• [Data for processing]:
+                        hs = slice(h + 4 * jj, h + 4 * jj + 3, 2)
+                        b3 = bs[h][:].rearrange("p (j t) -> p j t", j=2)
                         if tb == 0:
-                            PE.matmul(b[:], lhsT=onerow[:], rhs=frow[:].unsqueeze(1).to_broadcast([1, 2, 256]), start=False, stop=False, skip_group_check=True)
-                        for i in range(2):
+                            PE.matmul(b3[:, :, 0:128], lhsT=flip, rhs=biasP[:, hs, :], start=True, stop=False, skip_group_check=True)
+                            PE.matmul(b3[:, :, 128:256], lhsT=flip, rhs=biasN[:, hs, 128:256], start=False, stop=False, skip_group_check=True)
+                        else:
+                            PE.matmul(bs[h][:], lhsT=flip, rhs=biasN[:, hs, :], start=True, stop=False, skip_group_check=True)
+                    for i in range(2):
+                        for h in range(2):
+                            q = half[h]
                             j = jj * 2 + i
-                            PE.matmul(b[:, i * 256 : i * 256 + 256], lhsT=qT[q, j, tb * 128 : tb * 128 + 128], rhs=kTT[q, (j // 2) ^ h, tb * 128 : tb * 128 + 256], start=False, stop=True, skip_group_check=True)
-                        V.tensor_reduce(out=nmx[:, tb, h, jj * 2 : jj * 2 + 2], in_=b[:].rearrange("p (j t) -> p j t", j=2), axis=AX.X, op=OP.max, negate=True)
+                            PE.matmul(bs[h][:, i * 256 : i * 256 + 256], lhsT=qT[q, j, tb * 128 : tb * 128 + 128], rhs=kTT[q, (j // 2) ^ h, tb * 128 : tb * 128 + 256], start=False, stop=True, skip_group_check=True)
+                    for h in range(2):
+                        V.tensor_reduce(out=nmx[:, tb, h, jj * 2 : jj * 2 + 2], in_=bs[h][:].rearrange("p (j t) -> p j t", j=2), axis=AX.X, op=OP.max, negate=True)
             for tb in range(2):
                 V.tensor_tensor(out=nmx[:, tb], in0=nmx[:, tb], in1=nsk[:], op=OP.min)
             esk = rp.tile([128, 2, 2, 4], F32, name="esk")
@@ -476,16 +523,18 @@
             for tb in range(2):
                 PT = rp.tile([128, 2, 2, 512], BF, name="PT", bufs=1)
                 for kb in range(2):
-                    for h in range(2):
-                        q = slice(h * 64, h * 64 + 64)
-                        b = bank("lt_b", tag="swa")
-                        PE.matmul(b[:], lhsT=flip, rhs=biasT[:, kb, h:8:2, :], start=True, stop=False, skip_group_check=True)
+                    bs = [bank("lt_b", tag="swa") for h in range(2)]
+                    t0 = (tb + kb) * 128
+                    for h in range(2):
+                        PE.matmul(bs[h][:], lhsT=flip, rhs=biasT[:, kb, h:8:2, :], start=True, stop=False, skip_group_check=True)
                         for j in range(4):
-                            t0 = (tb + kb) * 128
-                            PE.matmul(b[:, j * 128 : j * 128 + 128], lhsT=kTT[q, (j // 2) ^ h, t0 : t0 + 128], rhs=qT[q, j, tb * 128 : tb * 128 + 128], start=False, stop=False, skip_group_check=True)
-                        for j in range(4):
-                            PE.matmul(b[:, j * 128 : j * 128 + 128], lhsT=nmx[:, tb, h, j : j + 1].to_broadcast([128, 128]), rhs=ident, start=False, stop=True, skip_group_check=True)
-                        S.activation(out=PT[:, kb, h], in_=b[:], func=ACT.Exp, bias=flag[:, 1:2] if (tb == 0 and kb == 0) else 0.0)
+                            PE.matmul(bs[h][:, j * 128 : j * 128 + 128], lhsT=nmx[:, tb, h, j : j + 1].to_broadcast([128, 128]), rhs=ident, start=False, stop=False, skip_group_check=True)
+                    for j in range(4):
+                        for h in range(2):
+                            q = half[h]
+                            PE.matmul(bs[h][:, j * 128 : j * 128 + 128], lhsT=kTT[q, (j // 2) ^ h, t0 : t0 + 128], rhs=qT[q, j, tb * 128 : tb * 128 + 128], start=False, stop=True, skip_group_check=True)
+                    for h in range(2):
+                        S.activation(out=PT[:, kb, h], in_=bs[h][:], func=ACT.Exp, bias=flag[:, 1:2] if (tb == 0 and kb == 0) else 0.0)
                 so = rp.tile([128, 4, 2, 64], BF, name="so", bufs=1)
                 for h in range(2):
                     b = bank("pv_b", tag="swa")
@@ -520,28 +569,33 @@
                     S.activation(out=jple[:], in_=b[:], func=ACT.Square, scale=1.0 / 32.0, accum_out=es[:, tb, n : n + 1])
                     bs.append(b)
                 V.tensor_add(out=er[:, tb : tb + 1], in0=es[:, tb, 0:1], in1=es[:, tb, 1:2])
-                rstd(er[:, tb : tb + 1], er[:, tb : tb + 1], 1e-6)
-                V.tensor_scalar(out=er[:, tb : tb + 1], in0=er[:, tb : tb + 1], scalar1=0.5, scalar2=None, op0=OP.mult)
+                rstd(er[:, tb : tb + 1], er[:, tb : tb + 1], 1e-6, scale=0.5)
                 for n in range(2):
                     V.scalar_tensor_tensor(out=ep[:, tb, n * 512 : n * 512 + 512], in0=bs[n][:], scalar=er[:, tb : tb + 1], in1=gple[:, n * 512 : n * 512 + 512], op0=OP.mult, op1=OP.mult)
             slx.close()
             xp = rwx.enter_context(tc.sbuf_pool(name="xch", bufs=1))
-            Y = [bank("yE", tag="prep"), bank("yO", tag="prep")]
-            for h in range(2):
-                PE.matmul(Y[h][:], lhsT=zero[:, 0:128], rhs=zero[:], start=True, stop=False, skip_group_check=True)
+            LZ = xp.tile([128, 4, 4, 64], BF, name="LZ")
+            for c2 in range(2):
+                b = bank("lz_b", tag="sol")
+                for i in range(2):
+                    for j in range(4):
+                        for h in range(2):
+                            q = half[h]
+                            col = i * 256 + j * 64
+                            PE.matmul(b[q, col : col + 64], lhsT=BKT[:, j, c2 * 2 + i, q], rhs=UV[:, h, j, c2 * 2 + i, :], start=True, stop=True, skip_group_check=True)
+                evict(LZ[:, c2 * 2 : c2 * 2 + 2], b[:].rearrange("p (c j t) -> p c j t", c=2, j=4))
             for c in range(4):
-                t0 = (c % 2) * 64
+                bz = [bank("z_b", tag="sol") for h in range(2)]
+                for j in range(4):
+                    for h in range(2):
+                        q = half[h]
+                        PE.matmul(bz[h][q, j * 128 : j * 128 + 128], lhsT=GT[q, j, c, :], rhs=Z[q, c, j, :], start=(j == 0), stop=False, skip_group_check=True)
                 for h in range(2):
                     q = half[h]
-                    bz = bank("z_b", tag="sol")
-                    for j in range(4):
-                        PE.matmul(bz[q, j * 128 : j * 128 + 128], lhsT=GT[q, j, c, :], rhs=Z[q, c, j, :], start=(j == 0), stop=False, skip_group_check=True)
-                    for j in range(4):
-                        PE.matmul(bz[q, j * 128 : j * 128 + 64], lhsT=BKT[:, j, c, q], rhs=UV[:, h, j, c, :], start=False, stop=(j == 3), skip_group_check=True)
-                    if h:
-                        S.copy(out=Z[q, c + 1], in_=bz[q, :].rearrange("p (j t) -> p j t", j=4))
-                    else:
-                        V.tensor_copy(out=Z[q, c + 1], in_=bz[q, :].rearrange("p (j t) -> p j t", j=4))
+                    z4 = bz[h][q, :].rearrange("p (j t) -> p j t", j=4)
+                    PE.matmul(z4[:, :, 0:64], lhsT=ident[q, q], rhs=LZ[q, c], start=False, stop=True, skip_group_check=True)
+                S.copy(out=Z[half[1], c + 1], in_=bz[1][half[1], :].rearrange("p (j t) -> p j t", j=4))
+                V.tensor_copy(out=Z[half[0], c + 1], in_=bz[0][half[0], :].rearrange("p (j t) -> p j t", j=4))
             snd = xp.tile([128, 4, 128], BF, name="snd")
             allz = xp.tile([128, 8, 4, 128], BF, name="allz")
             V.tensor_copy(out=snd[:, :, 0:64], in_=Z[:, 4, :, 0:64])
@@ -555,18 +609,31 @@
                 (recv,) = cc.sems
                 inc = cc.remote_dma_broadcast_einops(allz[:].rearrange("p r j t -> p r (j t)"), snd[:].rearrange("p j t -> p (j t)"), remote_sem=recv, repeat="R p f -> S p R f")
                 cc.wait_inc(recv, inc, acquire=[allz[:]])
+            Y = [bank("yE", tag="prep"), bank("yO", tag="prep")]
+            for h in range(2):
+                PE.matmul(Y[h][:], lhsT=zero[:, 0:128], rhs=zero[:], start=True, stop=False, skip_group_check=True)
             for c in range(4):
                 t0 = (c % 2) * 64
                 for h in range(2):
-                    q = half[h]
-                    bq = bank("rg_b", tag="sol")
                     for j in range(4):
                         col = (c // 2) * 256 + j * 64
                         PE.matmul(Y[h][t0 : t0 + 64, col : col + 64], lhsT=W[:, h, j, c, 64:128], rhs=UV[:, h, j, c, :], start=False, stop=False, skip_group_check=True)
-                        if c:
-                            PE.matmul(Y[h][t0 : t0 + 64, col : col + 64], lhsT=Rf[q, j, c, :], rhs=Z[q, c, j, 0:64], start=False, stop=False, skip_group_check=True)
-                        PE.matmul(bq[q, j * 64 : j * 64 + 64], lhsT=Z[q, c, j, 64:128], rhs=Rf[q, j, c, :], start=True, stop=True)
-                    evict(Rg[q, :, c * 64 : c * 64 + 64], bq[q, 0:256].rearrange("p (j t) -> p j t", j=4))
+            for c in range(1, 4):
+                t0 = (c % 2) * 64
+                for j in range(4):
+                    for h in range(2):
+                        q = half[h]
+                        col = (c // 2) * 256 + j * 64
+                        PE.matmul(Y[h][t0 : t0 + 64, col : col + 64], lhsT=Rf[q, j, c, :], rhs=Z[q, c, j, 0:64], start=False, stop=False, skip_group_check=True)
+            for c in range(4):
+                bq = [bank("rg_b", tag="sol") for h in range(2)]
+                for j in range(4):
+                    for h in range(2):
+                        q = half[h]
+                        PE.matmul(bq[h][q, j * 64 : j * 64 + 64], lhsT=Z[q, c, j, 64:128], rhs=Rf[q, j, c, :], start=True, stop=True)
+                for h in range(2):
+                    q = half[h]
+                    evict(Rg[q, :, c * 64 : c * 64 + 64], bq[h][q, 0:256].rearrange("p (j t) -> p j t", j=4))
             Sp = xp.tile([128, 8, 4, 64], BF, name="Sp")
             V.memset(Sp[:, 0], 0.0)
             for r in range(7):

• [Problem description]: Work through the listing above, counting every line that has the string "flag" in it. Give only the final count.

• [Your solution]: 2